(Problem) From the records below, output exactly the lines running from the line containing "and four-axis einops." through the line containing "5. Does a line", and no others.

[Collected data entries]
==============================
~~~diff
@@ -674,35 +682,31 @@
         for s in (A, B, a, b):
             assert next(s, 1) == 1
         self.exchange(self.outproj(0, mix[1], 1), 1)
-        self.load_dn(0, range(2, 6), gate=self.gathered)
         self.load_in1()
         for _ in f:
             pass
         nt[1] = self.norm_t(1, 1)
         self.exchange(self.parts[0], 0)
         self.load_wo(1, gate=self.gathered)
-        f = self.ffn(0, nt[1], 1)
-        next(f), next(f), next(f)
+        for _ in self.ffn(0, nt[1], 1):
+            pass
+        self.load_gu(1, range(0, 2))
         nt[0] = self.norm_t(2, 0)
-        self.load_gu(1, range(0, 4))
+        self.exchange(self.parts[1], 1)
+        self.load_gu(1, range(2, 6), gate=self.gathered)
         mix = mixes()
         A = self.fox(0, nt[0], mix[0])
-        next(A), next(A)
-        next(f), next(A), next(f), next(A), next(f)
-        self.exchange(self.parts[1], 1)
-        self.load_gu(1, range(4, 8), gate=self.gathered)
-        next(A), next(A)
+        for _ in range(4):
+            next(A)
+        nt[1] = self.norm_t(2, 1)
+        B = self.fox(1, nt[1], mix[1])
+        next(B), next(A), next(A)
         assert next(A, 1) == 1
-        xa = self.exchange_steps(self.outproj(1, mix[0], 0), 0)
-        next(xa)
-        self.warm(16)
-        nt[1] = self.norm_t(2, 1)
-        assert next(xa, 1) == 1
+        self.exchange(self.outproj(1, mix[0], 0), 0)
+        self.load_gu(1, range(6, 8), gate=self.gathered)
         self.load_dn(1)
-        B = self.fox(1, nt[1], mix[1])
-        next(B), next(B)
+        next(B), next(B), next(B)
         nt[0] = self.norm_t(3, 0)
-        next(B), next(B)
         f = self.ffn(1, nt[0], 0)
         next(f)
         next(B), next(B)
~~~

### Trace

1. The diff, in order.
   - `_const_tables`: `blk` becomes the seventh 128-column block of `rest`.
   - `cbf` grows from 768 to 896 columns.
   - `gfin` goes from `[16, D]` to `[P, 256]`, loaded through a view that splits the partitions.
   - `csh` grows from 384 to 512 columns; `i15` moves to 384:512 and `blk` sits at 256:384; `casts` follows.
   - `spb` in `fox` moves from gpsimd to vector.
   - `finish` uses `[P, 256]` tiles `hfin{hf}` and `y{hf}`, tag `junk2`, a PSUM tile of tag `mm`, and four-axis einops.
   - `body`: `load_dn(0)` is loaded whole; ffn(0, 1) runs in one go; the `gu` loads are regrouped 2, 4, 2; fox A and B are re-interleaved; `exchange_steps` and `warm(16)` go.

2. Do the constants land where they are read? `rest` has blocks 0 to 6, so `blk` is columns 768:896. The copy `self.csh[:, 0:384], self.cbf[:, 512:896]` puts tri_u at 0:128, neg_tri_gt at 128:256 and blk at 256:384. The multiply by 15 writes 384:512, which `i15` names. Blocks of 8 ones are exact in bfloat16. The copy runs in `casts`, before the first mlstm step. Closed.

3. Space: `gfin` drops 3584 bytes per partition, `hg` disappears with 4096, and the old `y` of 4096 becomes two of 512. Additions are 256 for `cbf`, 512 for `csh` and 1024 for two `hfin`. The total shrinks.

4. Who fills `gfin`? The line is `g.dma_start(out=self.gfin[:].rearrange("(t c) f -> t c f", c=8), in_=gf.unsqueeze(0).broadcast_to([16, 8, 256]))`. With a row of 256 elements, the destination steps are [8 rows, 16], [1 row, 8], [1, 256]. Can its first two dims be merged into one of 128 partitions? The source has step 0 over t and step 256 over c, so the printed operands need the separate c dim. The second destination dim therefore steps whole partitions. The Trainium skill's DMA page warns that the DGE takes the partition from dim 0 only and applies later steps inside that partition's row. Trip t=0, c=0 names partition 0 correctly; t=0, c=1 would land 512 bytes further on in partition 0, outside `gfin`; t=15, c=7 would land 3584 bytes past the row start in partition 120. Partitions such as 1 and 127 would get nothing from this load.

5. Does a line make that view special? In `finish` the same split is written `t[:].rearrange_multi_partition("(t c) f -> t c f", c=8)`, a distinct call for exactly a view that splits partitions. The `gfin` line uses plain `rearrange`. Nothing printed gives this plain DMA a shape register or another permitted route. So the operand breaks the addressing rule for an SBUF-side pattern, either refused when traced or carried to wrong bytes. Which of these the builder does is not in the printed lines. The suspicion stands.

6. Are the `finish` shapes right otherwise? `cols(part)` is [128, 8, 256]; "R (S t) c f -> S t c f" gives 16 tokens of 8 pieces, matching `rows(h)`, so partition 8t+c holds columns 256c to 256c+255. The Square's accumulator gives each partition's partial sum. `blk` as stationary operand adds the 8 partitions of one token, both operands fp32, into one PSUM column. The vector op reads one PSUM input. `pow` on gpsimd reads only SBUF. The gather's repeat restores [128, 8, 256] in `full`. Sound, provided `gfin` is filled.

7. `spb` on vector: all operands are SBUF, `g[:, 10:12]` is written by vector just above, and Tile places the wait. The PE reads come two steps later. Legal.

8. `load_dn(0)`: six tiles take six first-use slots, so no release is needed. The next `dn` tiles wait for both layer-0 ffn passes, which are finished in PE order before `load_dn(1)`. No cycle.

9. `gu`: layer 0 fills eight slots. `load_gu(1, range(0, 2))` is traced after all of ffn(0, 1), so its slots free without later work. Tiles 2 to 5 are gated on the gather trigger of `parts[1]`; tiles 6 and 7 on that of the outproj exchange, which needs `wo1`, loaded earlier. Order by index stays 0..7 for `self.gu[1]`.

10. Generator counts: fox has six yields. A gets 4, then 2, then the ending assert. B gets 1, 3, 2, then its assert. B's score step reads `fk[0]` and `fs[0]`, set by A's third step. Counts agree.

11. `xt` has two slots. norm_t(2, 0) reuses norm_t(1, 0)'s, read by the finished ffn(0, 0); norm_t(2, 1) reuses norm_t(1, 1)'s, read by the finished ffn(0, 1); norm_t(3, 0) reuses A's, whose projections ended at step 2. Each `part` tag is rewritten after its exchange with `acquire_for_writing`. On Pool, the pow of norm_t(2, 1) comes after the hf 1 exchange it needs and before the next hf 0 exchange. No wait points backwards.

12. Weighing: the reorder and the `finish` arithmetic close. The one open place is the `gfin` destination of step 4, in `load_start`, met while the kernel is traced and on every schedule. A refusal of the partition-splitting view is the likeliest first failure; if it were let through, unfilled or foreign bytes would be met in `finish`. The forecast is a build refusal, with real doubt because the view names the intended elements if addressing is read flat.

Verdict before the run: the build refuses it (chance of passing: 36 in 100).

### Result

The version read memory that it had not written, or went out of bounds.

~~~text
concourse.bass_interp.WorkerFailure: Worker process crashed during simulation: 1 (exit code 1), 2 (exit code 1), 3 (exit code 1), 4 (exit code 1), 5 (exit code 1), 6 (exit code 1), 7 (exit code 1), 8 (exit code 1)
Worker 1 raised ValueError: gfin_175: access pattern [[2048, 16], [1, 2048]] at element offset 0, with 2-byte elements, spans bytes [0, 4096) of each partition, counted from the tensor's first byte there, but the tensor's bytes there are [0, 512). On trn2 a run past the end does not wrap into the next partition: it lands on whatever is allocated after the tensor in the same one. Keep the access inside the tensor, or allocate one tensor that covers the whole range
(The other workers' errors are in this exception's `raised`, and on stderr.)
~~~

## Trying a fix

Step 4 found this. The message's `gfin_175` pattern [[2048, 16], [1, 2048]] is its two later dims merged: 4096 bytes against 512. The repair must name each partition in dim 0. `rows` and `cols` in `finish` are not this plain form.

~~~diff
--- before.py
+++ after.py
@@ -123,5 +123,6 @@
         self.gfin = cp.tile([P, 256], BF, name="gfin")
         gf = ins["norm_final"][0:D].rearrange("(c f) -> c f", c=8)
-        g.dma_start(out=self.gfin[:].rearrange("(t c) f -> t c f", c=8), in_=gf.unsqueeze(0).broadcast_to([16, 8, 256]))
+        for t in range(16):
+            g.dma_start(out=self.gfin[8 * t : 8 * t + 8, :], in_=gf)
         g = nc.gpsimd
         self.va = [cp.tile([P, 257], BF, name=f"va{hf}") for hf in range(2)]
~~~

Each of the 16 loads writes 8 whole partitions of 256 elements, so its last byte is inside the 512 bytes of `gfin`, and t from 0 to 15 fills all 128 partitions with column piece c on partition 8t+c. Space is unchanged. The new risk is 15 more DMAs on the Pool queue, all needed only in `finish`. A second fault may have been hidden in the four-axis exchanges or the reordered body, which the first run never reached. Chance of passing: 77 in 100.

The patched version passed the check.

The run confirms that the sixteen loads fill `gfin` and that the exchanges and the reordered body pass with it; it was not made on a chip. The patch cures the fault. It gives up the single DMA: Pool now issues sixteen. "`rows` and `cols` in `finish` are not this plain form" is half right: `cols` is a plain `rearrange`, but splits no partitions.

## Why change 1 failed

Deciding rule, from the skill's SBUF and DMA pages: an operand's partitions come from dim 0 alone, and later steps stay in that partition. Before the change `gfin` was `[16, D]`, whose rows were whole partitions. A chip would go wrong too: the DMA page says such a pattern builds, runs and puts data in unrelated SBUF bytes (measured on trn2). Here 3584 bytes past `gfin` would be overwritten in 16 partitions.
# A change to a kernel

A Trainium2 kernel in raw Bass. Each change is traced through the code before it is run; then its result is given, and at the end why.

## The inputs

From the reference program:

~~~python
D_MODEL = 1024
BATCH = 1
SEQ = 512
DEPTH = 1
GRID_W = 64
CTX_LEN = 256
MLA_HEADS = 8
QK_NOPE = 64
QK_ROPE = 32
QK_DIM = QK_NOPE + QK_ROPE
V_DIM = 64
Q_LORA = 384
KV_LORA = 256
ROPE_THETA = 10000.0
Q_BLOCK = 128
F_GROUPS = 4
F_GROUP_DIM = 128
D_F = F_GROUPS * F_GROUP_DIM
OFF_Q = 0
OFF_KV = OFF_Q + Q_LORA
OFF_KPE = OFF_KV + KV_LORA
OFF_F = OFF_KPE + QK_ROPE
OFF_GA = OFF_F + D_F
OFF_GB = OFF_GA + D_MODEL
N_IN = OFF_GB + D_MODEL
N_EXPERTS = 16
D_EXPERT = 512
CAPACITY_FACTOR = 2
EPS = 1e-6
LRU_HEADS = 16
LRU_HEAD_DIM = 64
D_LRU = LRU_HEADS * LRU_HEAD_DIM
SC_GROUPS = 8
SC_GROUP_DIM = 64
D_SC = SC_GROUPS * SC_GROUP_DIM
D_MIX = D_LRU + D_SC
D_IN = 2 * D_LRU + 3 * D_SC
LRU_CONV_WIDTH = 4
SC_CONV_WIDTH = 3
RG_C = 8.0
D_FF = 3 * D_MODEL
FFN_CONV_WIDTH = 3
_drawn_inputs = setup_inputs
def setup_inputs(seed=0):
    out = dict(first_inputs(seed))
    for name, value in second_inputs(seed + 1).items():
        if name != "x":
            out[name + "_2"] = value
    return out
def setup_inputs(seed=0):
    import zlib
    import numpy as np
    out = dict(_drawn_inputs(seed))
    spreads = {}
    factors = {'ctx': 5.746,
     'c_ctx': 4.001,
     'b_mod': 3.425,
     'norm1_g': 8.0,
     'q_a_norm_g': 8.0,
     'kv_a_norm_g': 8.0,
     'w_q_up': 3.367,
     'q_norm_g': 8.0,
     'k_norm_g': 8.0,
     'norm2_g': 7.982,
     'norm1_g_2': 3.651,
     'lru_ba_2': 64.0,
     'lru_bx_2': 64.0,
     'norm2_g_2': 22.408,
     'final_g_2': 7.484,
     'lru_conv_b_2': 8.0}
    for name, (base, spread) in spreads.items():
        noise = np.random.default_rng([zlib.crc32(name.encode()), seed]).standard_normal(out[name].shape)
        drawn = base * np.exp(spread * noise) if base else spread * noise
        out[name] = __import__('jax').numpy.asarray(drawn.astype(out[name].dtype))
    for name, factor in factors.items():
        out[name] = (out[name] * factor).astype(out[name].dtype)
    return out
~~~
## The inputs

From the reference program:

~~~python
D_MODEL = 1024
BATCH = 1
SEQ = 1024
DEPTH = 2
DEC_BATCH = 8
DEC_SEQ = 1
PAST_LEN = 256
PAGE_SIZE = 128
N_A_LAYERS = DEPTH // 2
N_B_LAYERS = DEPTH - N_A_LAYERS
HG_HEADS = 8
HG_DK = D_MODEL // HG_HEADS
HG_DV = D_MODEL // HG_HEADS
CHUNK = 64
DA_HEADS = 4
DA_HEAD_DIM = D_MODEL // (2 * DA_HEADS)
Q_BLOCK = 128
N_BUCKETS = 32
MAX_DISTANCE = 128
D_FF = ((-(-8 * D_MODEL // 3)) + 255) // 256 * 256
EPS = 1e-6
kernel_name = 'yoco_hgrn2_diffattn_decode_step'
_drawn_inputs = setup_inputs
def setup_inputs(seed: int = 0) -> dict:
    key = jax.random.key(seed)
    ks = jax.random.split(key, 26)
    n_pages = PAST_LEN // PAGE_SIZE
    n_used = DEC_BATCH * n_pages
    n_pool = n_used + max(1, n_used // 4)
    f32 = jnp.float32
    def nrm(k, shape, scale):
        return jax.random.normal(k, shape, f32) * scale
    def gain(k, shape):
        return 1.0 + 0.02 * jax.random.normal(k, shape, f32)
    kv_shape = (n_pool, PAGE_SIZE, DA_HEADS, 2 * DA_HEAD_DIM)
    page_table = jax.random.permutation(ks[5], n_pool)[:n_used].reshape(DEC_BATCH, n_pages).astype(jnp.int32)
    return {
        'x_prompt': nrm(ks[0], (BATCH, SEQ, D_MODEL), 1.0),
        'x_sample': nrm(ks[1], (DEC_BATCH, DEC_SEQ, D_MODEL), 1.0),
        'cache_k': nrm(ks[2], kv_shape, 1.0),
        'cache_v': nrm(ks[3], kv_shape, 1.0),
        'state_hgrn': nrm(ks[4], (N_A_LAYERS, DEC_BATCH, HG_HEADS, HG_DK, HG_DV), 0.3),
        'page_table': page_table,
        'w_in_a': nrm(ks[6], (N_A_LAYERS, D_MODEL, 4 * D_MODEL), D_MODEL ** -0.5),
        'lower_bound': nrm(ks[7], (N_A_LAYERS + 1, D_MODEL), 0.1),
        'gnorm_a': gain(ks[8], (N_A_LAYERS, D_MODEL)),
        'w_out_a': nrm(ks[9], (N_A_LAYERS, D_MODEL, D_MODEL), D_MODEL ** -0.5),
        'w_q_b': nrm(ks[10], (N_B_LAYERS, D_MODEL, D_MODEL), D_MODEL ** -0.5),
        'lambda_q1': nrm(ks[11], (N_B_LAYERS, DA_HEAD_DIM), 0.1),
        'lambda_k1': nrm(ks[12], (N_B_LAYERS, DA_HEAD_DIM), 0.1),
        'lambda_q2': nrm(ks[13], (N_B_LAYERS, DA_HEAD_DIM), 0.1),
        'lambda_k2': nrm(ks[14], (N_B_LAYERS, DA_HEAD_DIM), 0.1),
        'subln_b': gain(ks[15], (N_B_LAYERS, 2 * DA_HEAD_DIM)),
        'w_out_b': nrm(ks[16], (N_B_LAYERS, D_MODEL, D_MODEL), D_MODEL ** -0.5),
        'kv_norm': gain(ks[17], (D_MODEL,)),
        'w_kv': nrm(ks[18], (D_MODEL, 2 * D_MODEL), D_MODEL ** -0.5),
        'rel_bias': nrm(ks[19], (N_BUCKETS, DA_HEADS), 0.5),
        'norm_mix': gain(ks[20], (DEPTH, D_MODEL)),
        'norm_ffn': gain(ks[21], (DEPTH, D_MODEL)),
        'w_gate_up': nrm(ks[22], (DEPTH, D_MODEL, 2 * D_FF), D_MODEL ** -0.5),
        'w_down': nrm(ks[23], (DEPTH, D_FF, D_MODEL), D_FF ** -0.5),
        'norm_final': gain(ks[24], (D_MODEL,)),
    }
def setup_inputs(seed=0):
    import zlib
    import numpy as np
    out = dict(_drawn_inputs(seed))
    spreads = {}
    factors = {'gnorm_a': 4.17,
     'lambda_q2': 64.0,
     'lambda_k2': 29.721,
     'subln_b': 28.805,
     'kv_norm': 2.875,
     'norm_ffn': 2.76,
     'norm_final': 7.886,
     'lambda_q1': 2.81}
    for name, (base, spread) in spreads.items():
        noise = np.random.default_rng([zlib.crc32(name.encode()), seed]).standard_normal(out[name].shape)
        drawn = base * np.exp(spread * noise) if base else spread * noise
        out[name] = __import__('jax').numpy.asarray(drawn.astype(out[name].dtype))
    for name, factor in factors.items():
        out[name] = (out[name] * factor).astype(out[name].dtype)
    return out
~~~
==============================
(Output of the exercise)
   - `finish` uses `[P, 256]` tiles `hfin{hf}` and `y{hf}`, tag `junk2`, a PSUM tile of tag `mm`, and four-axis einops.
   - `body`: `load_dn(0)` is loaded whole; ffn(0, 1) runs in one go; the `gu` loads are regrouped 2, 4, 2; fox A and B are re-interleaved; `exchange_steps` and `warm(16)` go.

2. Do the constants land where they are read? `rest` has blocks 0 to 6, so `blk` is columns 768:896. The copy `self.csh[:, 0:384], self.cbf[:, 512:896]` puts tri_u at 0:128, neg_tri_gt at 128:256 and blk at 256:384. The multiply by 15 writes 384:512, which `i15` names. Blocks of 8 ones are exact in bfloat16. The copy runs in `casts`, before the first mlstm step. Closed.

3. Space: `gfin` drops 3584 bytes per partition, `hg` disappears with 4096, and the old `y` of 4096 becomes two of 512. Additions are 256 for `cbf`, 512 for `csh` and 1024 for two `hfin`. The total shrinks.

4. Who fills `gfin`? The line is `g.dma_start(out=self.gfin[:].rearrange("(t c) f -> t c f", c=8), in_=gf.unsqueeze(0).broadcast_to([16, 8, 256]))`. With a row of 256 elements, the destination steps are [8 rows, 16], [1 row, 8], [1, 256]. Can its first two dims be merged into one of 128 partitions? The source has step 0 over t and step 256 over c, so the printed operands need the separate c dim. The second destination dim therefore steps whole partitions. The Trainium skill's DMA page warns that the DGE takes the partition from dim 0 only and applies later steps inside that partition's row. Trip t=0, c=0 names partition 0 correctly; t=0, c=1 would land 512 bytes further on in partition 0, outside `gfin`; t=15, c=7 would land 3584 bytes past the row start in partition 120. Partitions such as 1 and 127 would get nothing from this load.

5. Does a line make that view special? In `finish` the same split is written `t[:].rearrange_multi_partition("(t c) f -> t c f", c=8)`, a distinct call for exactly a view that splits partitions. The `gfin` line uses plain `rearrange`. Nothing printed gives this plain DMA a shape register or another permitted route. So the operand breaks the addressing rule for an SBUF-side pattern, either refused when traced or carried to wrong bytes. Which of these the builder does is not in the printed lines. The suspicion stands.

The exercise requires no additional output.